Set down every entry exactly as it was written.
---
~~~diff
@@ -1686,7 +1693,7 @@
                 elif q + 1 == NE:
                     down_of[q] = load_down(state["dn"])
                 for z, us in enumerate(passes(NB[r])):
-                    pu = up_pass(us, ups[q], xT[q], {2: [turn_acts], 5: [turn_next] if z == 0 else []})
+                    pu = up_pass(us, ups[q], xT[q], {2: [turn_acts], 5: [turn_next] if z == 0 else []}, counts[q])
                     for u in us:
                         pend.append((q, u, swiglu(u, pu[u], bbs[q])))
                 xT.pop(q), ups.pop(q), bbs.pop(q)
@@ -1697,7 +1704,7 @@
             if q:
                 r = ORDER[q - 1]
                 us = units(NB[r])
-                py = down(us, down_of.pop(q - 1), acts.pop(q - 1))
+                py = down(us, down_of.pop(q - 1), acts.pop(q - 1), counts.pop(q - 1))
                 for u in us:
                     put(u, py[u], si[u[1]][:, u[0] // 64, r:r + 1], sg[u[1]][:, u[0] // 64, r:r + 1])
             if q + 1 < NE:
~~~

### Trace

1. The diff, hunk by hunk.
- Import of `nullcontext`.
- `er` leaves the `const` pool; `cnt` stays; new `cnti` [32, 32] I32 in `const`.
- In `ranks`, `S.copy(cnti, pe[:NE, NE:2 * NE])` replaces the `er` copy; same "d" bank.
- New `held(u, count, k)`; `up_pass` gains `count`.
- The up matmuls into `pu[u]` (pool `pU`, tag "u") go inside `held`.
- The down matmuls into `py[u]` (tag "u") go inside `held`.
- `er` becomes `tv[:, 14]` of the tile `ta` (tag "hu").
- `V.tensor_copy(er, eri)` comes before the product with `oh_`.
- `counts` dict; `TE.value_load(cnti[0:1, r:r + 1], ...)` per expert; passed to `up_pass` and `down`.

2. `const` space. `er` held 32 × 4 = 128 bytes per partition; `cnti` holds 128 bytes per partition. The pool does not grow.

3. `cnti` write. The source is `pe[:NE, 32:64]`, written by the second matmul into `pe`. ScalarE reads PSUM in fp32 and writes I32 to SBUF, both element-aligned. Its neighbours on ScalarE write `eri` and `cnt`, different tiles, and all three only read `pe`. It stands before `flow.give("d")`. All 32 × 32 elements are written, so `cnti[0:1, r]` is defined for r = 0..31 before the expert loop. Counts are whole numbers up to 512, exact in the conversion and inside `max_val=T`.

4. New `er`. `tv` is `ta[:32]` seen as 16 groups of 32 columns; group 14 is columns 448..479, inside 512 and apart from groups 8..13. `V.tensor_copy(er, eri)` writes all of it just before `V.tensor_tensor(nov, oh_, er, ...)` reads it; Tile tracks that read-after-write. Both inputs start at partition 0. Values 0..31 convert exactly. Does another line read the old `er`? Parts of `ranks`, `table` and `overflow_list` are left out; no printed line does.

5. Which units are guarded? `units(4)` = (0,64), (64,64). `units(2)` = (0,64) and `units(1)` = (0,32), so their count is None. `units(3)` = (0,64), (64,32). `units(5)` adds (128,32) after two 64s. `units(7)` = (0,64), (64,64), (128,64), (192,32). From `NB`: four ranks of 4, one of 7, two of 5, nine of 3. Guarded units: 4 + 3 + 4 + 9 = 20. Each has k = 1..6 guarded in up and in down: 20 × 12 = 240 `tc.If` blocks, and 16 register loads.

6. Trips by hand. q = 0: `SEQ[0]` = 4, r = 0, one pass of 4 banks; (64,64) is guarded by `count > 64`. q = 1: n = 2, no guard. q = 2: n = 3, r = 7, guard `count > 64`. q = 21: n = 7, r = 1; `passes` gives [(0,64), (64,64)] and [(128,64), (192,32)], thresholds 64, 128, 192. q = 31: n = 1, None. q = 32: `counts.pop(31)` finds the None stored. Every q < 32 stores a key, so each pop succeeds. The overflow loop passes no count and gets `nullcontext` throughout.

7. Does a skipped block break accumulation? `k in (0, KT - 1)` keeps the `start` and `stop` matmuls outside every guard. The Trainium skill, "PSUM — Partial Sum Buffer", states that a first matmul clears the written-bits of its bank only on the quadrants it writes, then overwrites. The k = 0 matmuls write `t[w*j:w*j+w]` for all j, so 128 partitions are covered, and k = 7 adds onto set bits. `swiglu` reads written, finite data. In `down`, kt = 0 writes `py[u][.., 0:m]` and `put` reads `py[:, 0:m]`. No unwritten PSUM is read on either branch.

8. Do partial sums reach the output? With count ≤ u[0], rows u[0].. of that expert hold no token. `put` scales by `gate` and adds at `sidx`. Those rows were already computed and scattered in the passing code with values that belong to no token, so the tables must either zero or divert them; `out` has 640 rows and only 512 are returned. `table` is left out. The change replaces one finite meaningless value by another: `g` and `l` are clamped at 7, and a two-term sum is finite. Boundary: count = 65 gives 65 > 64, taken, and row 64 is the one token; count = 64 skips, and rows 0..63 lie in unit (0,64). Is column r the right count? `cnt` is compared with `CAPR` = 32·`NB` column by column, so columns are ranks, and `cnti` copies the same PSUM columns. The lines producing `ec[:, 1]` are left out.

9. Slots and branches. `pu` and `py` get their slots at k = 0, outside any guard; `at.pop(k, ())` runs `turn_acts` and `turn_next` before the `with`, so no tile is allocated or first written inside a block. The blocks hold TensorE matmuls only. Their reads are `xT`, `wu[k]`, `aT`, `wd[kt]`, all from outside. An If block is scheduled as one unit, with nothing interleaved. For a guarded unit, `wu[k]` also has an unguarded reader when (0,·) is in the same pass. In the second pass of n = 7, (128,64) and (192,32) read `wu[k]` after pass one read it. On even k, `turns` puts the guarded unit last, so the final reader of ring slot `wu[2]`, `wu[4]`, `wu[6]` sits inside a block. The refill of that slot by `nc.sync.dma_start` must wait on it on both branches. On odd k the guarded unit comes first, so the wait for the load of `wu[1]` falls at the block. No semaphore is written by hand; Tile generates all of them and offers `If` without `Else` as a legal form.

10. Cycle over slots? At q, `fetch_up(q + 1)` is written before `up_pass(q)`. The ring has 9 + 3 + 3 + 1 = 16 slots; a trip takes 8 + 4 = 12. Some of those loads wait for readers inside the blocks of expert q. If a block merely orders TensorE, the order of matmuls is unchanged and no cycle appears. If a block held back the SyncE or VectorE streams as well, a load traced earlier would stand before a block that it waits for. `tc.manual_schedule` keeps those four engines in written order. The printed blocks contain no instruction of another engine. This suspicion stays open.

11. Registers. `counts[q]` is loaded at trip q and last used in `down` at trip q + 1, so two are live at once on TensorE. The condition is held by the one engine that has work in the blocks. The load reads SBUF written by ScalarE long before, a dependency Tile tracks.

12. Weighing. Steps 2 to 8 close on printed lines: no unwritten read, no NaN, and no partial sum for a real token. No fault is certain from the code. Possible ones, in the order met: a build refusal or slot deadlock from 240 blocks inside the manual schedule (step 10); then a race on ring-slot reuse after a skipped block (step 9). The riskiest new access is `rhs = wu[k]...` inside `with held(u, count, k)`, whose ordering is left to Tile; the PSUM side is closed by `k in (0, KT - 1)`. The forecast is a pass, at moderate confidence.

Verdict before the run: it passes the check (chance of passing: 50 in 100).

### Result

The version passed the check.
---
Answer to this task:
~~~diff
@@ -1686,7 +1693,7 @@
                 elif q + 1 == NE:
                     down_of[q] = load_down(state["dn"])
                 for z, us in enumerate(passes(NB[r])):
-                    pu = up_pass(us, ups[q], xT[q], {2: [turn_acts], 5: [turn_next] if z == 0 else []})
+                    pu = up_pass(us, ups[q], xT[q], {2: [turn_acts], 5: [turn_next] if z == 0 else []}, counts[q])
                     for u in us:
                         pend.append((q, u, swiglu(u, pu[u], bbs[q])))
                 xT.pop(q), ups.pop(q), bbs.pop(q)
@@ -1697,7 +1704,7 @@
             if q:
                 r = ORDER[q - 1]
                 us = units(NB[r])
-                py = down(us, down_of.pop(q - 1), acts.pop(q - 1))
+                py = down(us, down_of.pop(q - 1), acts.pop(q - 1), counts.pop(q - 1))
                 for u in us:
                     put(u, py[u], si[u[1]][:, u[0] // 64, r:r + 1], sg[u[1]][:, u[0] // 64, r:r + 1])
             if q + 1 < NE:
~~~

### Trace

1. The diff, hunk by hunk.
- Import of `nullcontext`.
- `er` leaves the `const` pool; `cnt` stays; new `cnti` [32, 32] I32 in `const`.
- In `ranks`, `S.copy(cnti, pe[:NE, NE:2 * NE])` replaces the `er` copy; same "d" bank.
- New `held(u, count, k)`; `up_pass` gains `count`.
- The up matmuls into `pu[u]` (pool `pU`, tag "u") go inside `held`.
- The down matmuls into `py[u]` (tag "u") go inside `held`.
- `er` becomes `tv[:, 14]` of the tile `ta` (tag "hu").
- `V.tensor_copy(er, eri)` comes before the product with `oh_`.
- `counts` dict; `TE.value_load(cnti[0:1, r:r + 1], ...)` per expert; passed to `up_pass` and `down`.

2. `const` space. `er` held 32 × 4 = 128 bytes per partition; `cnti` holds 128 bytes per partition. The pool does not grow.

3. `cnti` write. The source is `pe[:NE, 32:64]`, written by the second matmul into `pe`. ScalarE reads PSUM in fp32 and writes I32 to SBUF, both element-aligned. Its neighbours on ScalarE write `eri` and `cnt`, different tiles, and all three only read `pe`. It stands before `flow.give("d")`. All 32 × 32 elements are written, so `cnti[0:1, r]` is defined for r = 0..31 before the expert loop. Counts are whole numbers up to 512, exact in the conversion and inside `max_val=T`.

4. New `er`. `tv` is `ta[:32]` seen as 16 groups of 32 columns; group 14 is columns 448..479, inside 512 and apart from groups 8..13. `V.tensor_copy(er, eri)` writes all of it just before `V.tensor_tensor(nov, oh_, er, ...)` reads it; Tile tracks that read-after-write. Both inputs start at partition 0. Values 0..31 convert exactly. Does another line read the old `er`? Parts of `ranks`, `table` and `overflow_list` are left out; no printed line does.

5. Which units are guarded? `units(4)` = (0,64), (64,64). `units(2)` = (0,64) and `units(1)` = (0,32), so their count is None. `units(3)` = (0,64), (64,32). `units(5)` adds (128,32) after two 64s. `units(7)` = (0,64), (64,64), (128,64), (192,32). From `NB`: four ranks of 4, one of 7, two of 5, nine of 3. Guarded units: 4 + 3 + 4 + 9 = 20. Each has k = 1..6 guarded in up and in down: 20 × 12 = 240 `tc.If` blocks, and 16 register loads.

6. Trips by hand. q = 0: `SEQ[0]` = 4, r = 0, one pass of 4 banks; (64,64) is guarded by `count > 64`. q = 1: n = 2, no guard. q = 2: n = 3, r = 7, guard `count > 64`. q = 21: n = 7, r = 1; `passes` gives [(0,64), (64,64)] and [(128,64), (192,32)], thresholds 64, 128, 192. q = 31: n = 1, None. q = 32: `counts.pop(31)` finds the None stored. Every q < 32 stores a key, so each pop succeeds. The overflow loop passes no count and gets `nullcontext` throughout.

7. Does a skipped block break accumulation? `k in (0, KT - 1)` keeps the `start` and `stop` matmuls outside every guard. The Trainium skill, "PSUM — Partial Sum Buffer", states that a first matmul clears the written-bits of its bank only on the quadrants it writes, then overwrites. The k = 0 matmuls write `t[w*j:w*j+w]` for all j, so 128 partitions are covered, and k = 7 adds onto set bits. `swiglu` reads written, finite data. In `down`, kt = 0 writes `py[u][.., 0:m]` and `put` reads `py[:, 0:m]`. No unwritten PSUM is read on either branch.

8. Do partial sums reach the output? With count ≤ u[0], rows u[0].. of that expert hold no token. `put` scales by `gate` and adds at `sidx`. Those rows were already computed and scattered in the passing code with values that belong to no token, so the tables must either zero or divert them; `out` has 640 rows and only 512 are returned. `table` is left out. The change replaces one finite meaningless value by another: `g` and `l` are clamped at 7, and a two-term sum is finite. Boundary: count = 65 gives 65 > 64, taken, and row 64 is the one token; count = 64 skips, and rows 0..63 lie in unit (0,64). Is column r the right count? `cnt` is compared with `CAPR` = 32·`NB` column by column, so columns are ranks, and `cnti` copies the same PSUM columns. The lines producing `ec[:, 1]` are left out.

9. Slots and branches. `pu` and `py` get their slots at k = 0, outside any guard; `at.pop(k, ())` runs `turn_acts` and `turn_next` before the `with`, so no tile is allocated or first written inside a block. The blocks hold TensorE matmuls only. Their reads are `xT`, `wu[k]`, `aT`, `wd[kt]`, all from outside. An If block is scheduled as one unit, with nothing interleaved. For a guarded unit, `wu[k]` also has an unguarded reader when (0,·) is in the same pass. In the second pass of n = 7, (128,64) and (192,32) read `wu[k]` after pass one read it. On even k, `turns` puts the guarded unit last, so the final reader of ring slot `wu[2]`, `wu[4]`, `wu[6]` sits inside a block. The refill of that slot by `nc.sync.dma_start` must wait on it on both branches. On odd k the guarded unit comes first, so the wait for the load of `wu[1]` falls at the block. No semaphore is written by hand; Tile generates all of them and offers `If` without `Else` as a legal form.

10. Cycle over slots? At q, `fetch_up(q + 1)` is written before `up_pass(q)`. The ring has 9 + 3 + 3 + 1 = 16 slots; a trip takes 8 + 4 = 12. Some of those loads wait for readers inside the blocks of expert q. If a block merely orders TensorE, the order of matmuls is unchanged and no cycle appears. If a block held back the SyncE or VectorE streams as well, a load traced earlier would stand before a block that it waits for. `tc.manual_schedule` keeps those four engines in written order. The printed blocks contain no instruction of another engine. This suspicion stays open.

11. Registers. `counts[q]` is loaded at trip q and last used in `down` at trip q + 1, so two are live at once on TensorE. The condition is held by the one engine that has work in the blocks. The load reads SBUF written by ScalarE long before, a dependency Tile tracks.

12. Weighing. Steps 2 to 8 close on printed lines: no unwritten read, no NaN, and no partial sum for a real token. No fault is certain from the code. Possible ones, in the order met: a build refusal or slot deadlock from 240 blocks inside the manual schedule (step 10); then a race on ring-slot reuse after a skipped block (step 9). The riskiest new access is `rhs = wu[k]...` inside `with held(u, count, k)`, whose ordering is left to Tile; the PSUM side is closed by `k in (0, KT - 1)`. The forecast is a pass, at moderate confidence.

Verdict before the run: it passes the check (chance of passing: 50 in 100).

### Result

The version passed the check.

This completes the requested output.